_Work to be completed_: Which lines run from the line with "ATT_KV_WIDTH = ATT_KV_HEADS * ATT_HEAD_DIM" through the line with "out = dict(_drawn_inputs(seed))" in the entries below? Print them exactly, both ends included, and nothing more.

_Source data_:
Start of Block
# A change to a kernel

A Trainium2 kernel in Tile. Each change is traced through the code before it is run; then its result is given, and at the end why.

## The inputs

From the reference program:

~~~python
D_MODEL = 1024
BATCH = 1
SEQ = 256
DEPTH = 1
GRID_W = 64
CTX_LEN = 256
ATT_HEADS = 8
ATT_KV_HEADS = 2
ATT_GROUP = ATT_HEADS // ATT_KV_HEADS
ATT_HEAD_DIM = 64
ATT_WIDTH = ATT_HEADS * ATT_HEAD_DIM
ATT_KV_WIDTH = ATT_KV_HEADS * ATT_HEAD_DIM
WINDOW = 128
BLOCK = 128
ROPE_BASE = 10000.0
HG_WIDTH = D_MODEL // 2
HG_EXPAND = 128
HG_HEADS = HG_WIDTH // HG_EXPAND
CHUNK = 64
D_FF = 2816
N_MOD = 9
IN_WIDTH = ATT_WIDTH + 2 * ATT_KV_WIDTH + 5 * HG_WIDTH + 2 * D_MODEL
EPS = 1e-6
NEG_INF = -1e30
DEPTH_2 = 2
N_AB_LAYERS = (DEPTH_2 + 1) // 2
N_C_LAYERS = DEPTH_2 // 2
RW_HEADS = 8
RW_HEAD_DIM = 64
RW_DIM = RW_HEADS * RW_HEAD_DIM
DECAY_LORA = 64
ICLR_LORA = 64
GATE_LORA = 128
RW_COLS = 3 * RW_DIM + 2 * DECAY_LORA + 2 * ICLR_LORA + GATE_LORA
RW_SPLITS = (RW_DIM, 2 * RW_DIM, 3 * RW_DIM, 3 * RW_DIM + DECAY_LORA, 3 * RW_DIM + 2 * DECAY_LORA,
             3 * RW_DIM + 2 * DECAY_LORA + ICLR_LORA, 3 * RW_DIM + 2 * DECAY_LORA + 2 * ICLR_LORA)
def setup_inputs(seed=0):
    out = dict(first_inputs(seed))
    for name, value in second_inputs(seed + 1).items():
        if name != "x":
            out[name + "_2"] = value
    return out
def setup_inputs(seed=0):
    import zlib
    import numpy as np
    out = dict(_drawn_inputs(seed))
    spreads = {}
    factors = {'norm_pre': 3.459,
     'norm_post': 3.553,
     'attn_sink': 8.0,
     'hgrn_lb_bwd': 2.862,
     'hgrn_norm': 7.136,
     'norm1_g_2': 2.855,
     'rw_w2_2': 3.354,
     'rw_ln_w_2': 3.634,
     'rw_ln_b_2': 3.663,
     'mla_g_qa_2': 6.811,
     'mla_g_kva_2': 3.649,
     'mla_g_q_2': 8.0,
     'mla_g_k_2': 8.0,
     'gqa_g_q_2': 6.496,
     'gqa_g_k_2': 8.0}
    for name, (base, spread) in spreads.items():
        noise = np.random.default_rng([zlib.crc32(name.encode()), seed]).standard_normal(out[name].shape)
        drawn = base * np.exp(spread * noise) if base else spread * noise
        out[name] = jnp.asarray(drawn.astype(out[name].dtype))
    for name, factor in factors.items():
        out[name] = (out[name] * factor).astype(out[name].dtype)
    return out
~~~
End of Block
_Response area_:
ATT_KV_WIDTH = ATT_KV_HEADS * ATT_HEAD_DIM
WINDOW = 128
BLOCK = 128
ROPE_BASE = 10000.0
HG_WIDTH = D_MODEL // 2
HG_EXPAND = 128
HG_HEADS = HG_WIDTH // HG_EXPAND
CHUNK = 64
D_FF = 2816
N_MOD = 9
IN_WIDTH = ATT_WIDTH + 2 * ATT_KV_WIDTH + 5 * HG_WIDTH + 2 * D_MODEL
EPS = 1e-6
NEG_INF = -1e30
DEPTH_2 = 2
N_AB_LAYERS = (DEPTH_2 + 1) // 2
N_C_LAYERS = DEPTH_2 // 2
RW_HEADS = 8
RW_HEAD_DIM = 64
RW_DIM = RW_HEADS * RW_HEAD_DIM
DECAY_LORA = 64
ICLR_LORA = 64
GATE_LORA = 128
RW_COLS = 3 * RW_DIM + 2 * DECAY_LORA + 2 * ICLR_LORA + GATE_LORA
RW_SPLITS = (RW_DIM, 2 * RW_DIM, 3 * RW_DIM, 3 * RW_DIM + DECAY_LORA, 3 * RW_DIM + 2 * DECAY_LORA,
             3 * RW_DIM + 2 * DECAY_LORA + ICLR_LORA, 3 * RW_DIM + 2 * DECAY_LORA + 2 * ICLR_LORA)
def setup_inputs(seed=0):
    out = dict(first_inputs(seed))
    for name, value in second_inputs(seed + 1).items():
        if name != "x":
            out[name + "_2"] = value
    return out
def setup_inputs(seed=0):
    import zlib
    import numpy as np
    out = dict(_drawn_inputs(seed))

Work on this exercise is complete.